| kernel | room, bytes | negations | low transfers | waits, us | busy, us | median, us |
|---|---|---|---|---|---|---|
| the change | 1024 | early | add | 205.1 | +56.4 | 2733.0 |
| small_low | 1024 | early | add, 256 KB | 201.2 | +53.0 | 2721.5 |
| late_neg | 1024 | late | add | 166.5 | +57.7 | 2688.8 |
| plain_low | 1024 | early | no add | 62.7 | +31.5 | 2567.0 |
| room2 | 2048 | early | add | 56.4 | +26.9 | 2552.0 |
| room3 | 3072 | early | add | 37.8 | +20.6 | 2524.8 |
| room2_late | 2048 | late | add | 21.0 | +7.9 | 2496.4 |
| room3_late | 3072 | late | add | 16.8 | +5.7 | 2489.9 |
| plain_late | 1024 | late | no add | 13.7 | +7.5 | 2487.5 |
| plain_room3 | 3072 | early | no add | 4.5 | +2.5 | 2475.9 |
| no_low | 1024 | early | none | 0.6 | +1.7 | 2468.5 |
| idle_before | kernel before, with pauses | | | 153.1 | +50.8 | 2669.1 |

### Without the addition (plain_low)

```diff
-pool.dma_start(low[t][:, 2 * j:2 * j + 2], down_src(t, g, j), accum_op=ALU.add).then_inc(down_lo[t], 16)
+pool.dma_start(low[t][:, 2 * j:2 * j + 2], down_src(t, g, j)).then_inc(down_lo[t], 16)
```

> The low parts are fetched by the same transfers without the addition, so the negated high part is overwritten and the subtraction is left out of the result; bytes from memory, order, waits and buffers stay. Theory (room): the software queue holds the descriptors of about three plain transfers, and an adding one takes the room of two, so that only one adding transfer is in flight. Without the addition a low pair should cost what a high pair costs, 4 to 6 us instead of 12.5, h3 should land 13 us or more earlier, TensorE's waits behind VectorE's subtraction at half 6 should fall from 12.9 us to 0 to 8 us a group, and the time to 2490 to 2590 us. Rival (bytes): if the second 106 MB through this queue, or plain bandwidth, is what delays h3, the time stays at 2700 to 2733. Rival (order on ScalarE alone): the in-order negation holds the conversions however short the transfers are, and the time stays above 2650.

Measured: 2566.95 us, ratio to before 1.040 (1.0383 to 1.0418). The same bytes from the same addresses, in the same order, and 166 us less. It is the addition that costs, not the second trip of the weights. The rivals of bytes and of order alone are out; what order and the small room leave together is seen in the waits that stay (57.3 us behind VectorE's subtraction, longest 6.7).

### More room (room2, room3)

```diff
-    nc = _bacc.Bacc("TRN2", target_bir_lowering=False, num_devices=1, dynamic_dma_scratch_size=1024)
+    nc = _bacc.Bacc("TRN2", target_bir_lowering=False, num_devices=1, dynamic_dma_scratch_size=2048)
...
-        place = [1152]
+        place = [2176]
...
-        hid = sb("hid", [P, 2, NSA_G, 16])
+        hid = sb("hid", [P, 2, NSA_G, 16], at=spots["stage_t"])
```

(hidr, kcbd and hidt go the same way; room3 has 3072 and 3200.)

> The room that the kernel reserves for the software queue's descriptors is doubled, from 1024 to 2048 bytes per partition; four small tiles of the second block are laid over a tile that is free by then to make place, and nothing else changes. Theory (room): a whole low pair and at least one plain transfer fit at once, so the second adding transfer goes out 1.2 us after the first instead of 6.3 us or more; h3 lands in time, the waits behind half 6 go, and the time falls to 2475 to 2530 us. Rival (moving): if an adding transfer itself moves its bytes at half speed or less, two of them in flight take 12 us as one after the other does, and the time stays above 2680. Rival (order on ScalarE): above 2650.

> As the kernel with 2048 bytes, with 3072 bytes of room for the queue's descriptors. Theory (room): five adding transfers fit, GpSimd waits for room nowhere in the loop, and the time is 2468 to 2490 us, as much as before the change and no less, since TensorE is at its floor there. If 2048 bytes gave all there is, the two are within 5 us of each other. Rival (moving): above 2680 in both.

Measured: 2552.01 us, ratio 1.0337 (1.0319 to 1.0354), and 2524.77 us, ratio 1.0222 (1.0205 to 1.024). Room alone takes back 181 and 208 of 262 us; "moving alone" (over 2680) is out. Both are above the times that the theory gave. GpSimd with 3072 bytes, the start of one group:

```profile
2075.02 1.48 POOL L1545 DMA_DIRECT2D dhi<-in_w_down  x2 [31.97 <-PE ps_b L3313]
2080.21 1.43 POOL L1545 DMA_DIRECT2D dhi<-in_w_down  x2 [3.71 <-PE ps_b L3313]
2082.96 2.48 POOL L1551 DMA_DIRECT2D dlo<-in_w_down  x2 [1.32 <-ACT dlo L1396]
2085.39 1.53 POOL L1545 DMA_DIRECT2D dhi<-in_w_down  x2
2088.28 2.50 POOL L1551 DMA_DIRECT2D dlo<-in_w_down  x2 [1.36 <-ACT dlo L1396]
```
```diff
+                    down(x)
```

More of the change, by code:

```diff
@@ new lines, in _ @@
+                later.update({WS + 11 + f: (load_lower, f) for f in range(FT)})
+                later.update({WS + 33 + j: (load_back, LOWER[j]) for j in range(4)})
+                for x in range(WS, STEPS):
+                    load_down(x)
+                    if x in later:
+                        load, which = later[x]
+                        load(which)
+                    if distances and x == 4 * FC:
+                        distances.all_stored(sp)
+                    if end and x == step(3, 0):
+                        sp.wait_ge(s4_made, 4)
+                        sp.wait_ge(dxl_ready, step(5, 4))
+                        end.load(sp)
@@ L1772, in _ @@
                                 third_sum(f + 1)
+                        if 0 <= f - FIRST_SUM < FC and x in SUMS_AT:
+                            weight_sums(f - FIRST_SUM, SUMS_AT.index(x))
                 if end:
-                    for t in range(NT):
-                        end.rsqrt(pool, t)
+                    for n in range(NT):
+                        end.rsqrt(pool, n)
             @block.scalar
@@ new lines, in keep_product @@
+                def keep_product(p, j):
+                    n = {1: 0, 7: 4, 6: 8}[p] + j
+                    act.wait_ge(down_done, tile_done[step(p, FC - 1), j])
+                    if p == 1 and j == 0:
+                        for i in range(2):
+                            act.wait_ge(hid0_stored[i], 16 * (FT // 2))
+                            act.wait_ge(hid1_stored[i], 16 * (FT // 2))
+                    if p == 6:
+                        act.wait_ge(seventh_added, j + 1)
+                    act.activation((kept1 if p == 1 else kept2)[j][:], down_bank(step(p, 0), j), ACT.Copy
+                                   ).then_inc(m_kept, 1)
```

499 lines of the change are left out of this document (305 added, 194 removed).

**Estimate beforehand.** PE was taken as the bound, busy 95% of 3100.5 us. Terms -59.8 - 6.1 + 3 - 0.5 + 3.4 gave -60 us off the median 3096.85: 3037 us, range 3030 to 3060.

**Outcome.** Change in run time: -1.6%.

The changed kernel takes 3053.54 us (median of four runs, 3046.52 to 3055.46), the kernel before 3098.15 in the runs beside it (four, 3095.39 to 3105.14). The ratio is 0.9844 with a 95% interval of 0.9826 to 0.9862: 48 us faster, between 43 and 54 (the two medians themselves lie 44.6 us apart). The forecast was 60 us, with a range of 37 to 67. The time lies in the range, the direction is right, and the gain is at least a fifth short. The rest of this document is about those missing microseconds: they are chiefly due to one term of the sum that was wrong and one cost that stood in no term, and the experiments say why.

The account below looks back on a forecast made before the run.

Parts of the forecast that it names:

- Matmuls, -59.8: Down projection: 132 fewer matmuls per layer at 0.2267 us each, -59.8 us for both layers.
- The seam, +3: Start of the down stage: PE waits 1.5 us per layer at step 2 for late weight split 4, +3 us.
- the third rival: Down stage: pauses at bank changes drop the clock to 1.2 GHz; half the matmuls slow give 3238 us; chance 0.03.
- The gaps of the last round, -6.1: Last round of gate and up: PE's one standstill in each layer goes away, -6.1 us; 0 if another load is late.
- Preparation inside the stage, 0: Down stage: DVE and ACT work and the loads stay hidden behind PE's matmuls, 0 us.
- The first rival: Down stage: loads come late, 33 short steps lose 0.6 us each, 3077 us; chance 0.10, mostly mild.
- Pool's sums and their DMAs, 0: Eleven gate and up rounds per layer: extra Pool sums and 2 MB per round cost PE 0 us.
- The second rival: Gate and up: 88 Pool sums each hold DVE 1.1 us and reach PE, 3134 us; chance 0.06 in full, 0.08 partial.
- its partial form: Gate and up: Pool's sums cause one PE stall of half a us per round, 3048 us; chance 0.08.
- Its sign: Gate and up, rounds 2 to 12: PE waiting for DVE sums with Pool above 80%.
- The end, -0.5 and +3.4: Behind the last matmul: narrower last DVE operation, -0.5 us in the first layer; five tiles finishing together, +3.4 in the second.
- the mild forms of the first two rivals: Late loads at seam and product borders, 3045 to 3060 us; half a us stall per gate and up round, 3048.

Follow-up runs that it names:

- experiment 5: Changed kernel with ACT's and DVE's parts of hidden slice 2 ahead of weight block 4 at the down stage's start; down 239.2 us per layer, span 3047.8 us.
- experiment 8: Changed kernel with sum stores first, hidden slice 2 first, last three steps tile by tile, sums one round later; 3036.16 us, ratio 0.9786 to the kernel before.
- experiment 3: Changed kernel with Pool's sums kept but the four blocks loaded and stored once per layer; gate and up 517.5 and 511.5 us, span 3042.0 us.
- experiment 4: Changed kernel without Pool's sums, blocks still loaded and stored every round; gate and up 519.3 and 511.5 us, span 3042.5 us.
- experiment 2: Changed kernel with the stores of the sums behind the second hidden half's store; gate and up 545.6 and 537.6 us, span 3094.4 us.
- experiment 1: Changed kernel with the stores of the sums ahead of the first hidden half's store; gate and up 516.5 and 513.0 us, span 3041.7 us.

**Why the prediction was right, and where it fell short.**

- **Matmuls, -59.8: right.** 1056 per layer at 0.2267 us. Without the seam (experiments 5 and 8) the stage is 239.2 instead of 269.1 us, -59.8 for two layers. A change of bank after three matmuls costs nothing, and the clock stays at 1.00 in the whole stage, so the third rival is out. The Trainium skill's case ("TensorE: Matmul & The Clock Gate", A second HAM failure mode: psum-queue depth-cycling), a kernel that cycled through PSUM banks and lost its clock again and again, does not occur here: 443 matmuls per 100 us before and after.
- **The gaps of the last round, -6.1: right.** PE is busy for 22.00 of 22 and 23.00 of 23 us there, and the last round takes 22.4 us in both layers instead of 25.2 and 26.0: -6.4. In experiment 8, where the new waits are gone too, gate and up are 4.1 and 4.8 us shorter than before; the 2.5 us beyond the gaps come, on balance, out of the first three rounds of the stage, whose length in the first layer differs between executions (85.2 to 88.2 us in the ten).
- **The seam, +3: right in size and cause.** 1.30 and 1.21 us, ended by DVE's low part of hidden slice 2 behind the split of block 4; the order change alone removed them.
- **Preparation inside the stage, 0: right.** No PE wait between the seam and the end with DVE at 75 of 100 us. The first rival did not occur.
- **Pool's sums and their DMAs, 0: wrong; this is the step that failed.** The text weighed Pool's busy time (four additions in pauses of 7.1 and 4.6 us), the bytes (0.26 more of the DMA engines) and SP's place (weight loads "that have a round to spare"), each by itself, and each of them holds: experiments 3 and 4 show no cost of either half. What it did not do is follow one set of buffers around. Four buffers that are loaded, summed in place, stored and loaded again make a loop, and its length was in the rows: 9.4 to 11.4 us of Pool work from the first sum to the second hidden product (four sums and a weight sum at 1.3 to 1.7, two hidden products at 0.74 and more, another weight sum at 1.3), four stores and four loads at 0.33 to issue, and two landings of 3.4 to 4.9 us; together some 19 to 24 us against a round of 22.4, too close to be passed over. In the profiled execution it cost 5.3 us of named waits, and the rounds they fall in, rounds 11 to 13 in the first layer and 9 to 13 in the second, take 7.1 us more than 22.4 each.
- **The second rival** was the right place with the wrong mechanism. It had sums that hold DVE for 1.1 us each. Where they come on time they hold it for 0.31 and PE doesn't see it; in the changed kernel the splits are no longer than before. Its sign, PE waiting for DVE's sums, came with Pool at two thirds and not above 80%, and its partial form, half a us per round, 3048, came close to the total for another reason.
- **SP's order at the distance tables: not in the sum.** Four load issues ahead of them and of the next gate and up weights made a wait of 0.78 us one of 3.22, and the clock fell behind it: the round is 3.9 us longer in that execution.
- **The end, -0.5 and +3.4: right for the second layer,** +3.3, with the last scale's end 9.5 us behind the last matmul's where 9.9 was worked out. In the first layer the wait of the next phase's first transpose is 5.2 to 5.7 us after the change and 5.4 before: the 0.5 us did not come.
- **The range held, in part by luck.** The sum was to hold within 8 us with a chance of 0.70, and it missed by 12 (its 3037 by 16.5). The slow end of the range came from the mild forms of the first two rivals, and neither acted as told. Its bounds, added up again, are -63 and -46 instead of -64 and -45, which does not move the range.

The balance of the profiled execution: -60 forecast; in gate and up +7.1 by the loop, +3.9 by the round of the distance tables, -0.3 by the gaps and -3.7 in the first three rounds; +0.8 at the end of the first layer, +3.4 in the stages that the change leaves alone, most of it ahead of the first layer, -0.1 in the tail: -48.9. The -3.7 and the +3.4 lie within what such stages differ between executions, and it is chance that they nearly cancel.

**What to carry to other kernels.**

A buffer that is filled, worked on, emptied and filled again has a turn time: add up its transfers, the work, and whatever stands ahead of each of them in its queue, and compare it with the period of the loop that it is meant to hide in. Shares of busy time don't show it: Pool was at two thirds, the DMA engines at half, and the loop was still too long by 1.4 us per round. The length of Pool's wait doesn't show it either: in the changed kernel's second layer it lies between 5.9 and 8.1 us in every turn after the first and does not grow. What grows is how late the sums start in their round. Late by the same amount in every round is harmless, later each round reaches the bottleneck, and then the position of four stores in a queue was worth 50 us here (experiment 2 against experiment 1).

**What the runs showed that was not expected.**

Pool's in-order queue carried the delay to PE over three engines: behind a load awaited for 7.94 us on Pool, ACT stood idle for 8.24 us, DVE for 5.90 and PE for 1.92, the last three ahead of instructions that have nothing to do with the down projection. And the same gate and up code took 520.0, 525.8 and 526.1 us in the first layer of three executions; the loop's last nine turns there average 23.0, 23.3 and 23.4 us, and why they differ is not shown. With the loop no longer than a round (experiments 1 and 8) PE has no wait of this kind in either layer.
****************
> _Task goal_
Where the word "fell" appears in a line of the entries, copy that line.

> _Answer area_
**Why the prediction was right, and where it fell short.**
- **SP's order at the distance tables: not in the sum.** Four load issues ahead of them and of the next gate and up weights made a wait of 0.78 us one of 3.22, and the clock fell behind it: the round is 3.9 us longer in that execution.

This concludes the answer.